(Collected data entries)
· · ·

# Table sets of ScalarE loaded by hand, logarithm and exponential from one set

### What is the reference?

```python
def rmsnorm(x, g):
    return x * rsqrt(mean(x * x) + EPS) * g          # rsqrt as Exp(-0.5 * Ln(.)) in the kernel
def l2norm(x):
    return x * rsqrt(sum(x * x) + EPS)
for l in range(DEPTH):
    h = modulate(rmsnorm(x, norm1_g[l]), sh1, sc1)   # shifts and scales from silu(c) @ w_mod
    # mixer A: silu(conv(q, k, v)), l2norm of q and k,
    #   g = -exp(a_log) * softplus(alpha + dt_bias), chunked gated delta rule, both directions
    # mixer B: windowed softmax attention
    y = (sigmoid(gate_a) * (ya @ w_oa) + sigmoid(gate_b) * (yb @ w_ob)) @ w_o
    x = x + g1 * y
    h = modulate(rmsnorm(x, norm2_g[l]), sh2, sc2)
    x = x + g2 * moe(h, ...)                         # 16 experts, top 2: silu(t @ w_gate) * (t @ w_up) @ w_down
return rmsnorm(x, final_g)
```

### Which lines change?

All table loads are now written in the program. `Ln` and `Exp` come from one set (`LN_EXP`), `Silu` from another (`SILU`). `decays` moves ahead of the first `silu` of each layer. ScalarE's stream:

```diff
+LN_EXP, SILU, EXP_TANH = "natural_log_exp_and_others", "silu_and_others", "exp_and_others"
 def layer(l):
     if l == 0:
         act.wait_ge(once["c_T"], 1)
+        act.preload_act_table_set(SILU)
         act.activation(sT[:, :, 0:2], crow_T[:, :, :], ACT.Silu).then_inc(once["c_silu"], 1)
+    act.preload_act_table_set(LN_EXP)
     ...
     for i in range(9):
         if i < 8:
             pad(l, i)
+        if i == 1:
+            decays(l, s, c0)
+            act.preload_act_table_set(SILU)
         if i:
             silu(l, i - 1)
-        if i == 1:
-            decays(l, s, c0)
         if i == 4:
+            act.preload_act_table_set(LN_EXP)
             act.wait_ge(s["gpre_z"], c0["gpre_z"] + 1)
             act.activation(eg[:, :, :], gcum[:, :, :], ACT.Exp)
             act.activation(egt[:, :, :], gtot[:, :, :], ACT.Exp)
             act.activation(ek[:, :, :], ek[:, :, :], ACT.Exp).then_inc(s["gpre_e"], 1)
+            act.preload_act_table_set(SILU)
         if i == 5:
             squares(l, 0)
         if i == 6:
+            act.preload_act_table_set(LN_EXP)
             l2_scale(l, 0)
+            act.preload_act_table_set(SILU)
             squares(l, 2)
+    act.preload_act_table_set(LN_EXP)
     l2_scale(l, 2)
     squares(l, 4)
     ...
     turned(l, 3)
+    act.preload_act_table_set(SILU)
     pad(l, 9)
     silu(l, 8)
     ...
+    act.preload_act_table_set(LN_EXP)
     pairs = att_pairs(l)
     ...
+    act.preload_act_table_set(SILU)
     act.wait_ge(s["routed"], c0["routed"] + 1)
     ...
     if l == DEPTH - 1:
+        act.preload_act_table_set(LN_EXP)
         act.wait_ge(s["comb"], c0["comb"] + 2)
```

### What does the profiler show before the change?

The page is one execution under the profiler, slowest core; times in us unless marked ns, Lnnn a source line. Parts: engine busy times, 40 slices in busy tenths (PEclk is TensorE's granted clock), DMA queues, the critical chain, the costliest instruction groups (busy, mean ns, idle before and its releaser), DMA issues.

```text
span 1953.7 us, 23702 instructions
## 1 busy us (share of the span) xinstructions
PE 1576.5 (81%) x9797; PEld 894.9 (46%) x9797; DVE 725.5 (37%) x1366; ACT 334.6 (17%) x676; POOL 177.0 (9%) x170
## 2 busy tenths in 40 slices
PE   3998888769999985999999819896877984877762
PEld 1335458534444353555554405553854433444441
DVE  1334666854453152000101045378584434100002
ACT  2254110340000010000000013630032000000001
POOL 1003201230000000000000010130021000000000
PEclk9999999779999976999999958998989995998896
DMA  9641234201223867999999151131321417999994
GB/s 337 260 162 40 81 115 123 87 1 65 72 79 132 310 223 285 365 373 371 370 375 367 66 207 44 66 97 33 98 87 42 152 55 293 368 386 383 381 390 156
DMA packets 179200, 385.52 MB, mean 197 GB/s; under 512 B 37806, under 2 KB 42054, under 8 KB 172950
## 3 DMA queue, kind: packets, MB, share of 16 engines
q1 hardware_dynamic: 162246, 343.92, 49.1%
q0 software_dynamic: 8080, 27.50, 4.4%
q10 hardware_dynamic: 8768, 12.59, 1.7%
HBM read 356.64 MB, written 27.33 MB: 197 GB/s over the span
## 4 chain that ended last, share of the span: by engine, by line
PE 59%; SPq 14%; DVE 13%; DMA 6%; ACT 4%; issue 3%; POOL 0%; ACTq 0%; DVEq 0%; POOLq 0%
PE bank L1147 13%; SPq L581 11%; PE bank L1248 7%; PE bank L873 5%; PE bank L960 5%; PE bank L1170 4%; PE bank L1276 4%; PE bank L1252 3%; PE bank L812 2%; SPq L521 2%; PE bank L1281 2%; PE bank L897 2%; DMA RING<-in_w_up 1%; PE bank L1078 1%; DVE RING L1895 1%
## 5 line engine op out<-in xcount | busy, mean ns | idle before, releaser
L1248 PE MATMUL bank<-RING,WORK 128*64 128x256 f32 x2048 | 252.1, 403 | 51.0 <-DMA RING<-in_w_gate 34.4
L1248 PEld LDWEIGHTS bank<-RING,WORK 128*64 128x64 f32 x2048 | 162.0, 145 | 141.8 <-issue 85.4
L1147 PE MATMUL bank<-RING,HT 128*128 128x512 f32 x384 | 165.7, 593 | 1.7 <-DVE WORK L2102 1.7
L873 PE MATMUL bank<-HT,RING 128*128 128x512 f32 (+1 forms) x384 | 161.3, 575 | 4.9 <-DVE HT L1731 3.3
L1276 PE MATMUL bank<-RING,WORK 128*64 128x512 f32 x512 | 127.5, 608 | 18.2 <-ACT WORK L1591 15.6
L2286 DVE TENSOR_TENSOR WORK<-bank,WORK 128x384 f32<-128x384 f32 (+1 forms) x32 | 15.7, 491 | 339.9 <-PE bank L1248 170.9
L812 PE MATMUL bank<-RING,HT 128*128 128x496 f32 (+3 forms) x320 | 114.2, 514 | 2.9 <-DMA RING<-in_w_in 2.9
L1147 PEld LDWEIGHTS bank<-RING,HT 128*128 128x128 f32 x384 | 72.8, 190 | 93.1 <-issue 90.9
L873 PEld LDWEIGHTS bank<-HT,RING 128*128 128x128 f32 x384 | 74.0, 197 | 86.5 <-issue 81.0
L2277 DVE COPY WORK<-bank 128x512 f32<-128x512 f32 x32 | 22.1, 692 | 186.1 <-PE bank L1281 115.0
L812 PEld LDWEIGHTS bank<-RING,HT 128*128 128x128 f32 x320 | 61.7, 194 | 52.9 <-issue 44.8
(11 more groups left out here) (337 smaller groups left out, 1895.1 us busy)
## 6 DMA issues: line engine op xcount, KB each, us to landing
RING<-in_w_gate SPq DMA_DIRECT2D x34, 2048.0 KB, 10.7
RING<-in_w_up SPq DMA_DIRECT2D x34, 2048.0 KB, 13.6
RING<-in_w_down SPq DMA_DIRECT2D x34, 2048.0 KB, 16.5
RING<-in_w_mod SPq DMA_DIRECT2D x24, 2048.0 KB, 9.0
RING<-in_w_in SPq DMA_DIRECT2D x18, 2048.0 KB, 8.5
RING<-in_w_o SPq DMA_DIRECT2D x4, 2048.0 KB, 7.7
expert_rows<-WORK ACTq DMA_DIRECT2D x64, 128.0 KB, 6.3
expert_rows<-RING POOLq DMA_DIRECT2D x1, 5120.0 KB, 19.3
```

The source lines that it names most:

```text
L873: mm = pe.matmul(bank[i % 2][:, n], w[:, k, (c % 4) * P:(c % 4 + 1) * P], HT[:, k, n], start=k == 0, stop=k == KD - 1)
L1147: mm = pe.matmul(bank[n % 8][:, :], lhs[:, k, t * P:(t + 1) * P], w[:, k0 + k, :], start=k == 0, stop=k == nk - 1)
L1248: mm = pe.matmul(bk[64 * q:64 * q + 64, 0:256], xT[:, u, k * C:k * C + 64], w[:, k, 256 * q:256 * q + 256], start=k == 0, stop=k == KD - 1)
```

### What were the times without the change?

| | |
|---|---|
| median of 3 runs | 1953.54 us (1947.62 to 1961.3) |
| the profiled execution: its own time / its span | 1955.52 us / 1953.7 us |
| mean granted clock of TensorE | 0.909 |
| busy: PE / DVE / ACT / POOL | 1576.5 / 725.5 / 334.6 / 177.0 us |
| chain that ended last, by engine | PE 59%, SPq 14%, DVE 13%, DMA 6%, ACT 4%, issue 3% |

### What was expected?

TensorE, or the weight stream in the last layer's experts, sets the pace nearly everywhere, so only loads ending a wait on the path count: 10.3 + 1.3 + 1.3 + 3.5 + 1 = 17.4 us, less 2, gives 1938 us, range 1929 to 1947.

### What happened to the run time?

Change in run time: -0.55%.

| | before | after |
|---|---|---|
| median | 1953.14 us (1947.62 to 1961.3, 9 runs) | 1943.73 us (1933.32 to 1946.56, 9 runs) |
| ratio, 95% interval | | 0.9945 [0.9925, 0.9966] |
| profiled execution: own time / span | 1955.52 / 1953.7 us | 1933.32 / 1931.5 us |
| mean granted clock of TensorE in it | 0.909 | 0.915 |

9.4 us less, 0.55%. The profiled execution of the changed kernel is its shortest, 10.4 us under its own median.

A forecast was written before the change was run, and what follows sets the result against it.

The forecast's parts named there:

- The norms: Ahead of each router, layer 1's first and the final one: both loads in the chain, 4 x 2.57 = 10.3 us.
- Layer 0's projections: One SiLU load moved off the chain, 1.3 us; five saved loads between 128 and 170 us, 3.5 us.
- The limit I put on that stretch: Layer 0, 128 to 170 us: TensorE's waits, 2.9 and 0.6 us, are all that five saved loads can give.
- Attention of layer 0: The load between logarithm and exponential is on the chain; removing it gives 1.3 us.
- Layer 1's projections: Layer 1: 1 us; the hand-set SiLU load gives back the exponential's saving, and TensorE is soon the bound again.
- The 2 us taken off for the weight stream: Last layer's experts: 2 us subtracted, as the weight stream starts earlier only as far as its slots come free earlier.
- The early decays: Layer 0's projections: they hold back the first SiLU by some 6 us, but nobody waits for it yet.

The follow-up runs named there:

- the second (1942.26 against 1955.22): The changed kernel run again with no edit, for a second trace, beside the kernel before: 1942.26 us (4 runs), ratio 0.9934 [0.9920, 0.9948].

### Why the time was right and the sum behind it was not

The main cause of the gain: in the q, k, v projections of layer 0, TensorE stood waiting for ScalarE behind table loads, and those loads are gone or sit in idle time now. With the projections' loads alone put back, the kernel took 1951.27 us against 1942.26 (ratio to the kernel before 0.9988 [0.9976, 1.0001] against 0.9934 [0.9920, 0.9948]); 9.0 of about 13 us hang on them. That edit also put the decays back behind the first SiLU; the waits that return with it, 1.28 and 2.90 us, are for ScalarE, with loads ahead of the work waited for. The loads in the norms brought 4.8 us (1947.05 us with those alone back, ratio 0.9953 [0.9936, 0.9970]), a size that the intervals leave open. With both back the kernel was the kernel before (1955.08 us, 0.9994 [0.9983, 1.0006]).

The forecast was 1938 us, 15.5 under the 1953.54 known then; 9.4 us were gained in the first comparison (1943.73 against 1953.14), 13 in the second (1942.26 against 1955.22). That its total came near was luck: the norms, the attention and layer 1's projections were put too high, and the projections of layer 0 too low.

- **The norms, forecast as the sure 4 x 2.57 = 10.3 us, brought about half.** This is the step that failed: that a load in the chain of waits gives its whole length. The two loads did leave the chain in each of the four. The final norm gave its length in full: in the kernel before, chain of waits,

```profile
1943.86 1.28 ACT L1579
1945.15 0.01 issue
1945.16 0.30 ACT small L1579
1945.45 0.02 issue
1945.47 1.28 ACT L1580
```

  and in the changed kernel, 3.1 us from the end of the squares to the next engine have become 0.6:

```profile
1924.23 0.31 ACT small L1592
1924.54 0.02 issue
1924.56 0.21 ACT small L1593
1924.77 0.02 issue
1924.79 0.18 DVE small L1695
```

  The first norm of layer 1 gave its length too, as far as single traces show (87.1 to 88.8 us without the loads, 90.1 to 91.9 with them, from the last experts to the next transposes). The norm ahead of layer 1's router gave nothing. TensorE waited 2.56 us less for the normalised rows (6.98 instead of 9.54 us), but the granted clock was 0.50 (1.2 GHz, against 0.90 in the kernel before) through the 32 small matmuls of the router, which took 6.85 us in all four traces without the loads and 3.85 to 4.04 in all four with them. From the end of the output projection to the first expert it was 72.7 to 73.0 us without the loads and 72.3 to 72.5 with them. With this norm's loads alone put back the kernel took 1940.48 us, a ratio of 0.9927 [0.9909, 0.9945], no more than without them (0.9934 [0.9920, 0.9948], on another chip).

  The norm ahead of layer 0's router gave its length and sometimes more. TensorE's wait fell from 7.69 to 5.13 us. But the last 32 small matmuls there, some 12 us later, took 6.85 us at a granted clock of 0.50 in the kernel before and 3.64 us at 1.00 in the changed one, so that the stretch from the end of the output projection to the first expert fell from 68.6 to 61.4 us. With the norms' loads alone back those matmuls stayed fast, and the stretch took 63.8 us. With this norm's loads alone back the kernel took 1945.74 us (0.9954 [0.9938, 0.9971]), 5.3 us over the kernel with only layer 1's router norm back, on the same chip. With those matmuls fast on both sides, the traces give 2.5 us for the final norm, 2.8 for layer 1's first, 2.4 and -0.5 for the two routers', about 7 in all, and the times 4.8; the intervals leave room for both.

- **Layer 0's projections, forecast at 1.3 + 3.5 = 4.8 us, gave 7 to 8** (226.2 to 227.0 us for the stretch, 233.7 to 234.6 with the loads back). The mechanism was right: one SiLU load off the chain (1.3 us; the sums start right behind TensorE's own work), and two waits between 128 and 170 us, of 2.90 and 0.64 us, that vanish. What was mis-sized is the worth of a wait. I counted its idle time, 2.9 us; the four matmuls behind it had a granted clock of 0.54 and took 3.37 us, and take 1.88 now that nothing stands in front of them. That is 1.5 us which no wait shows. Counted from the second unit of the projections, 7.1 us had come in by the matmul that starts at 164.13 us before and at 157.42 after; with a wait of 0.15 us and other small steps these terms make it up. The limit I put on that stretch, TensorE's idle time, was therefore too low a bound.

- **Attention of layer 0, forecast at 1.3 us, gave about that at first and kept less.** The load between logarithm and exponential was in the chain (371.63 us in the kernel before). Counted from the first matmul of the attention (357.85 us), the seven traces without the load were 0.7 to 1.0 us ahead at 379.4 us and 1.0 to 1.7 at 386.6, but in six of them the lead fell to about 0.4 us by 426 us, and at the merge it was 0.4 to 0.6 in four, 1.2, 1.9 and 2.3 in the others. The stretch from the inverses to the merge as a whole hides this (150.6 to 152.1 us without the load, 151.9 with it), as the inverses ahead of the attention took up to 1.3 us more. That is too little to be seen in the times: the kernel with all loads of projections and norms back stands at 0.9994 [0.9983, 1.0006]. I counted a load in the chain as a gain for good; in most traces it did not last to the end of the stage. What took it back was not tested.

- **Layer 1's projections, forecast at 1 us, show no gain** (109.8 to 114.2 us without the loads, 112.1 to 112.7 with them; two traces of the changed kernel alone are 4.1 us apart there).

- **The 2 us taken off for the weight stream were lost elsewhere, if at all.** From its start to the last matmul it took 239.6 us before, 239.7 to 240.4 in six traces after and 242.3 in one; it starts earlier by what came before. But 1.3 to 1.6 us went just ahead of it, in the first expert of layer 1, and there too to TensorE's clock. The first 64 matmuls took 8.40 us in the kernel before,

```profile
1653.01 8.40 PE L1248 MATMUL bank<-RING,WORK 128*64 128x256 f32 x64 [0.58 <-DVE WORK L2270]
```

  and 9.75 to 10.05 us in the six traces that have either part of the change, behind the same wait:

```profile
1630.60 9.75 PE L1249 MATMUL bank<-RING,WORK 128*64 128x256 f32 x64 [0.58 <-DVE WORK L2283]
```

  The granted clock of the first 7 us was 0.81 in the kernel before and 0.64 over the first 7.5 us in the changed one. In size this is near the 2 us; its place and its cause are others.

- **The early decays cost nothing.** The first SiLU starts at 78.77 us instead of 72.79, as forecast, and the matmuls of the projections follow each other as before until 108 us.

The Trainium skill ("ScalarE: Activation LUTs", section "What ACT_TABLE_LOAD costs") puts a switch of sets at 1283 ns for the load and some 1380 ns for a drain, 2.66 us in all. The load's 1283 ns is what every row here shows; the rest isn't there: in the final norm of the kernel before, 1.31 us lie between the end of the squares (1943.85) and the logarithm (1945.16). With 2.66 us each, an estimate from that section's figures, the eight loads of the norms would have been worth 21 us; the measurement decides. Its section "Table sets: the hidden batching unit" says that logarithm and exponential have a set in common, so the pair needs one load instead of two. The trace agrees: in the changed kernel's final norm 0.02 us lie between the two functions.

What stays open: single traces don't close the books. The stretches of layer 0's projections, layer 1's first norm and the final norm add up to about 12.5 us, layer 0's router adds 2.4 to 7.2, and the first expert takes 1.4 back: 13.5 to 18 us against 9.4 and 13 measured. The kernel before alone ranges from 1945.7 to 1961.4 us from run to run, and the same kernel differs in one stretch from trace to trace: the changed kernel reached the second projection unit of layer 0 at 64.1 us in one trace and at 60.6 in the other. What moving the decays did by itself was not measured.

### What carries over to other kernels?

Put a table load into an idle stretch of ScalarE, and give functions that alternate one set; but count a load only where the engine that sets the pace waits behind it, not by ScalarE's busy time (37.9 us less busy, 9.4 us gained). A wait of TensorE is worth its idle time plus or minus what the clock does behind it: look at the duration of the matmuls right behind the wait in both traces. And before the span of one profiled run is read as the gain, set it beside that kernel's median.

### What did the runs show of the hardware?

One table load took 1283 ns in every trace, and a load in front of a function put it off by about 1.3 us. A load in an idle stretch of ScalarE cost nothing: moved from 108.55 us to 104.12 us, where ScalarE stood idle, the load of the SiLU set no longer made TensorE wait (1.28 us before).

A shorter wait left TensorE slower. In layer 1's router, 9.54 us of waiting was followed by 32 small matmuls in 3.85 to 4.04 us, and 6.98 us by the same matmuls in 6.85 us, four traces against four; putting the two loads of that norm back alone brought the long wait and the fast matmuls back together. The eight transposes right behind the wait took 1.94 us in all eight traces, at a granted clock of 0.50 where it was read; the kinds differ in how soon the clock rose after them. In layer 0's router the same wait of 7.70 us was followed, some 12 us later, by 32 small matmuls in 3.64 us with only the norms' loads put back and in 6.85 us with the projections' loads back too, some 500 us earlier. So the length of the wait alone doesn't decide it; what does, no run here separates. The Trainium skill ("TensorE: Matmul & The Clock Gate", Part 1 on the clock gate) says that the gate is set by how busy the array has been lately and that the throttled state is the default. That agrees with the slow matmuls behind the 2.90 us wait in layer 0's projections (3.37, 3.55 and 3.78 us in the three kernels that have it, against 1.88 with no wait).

· · ·

▸ **Work request**
Set every line down again exactly. Begin with the first line of the entries and finish with the line containing "### Which lines change?".

▸ **Answer to the exercise**
# Table sets of ScalarE loaded by hand, logarithm and exponential from one set

### What is the reference?

```python
def rmsnorm(x, g):
    return x * rsqrt(mean(x * x) + EPS) * g          # rsqrt as Exp(-0.5 * Ln(.)) in the kernel
def l2norm(x):
    return x * rsqrt(sum(x * x) + EPS)
for l in range(DEPTH):
    h = modulate(rmsnorm(x, norm1_g[l]), sh1, sc1)   # shifts and scales from silu(c) @ w_mod
    # mixer A: silu(conv(q, k, v)), l2norm of q and k,
    #   g = -exp(a_log) * softplus(alpha + dt_bias), chunked gated delta rule, both directions
    # mixer B: windowed softmax attention
    y = (sigmoid(gate_a) * (ya @ w_oa) + sigmoid(gate_b) * (yb @ w_ob)) @ w_o
    x = x + g1 * y
    h = modulate(rmsnorm(x, norm2_g[l]), sh2, sc2)
    x = x + g2 * moe(h, ...)                         # 16 experts, top 2: silu(t @ w_gate) * (t @ w_up) @ w_down
return rmsnorm(x, final_g)
```

### Which lines change?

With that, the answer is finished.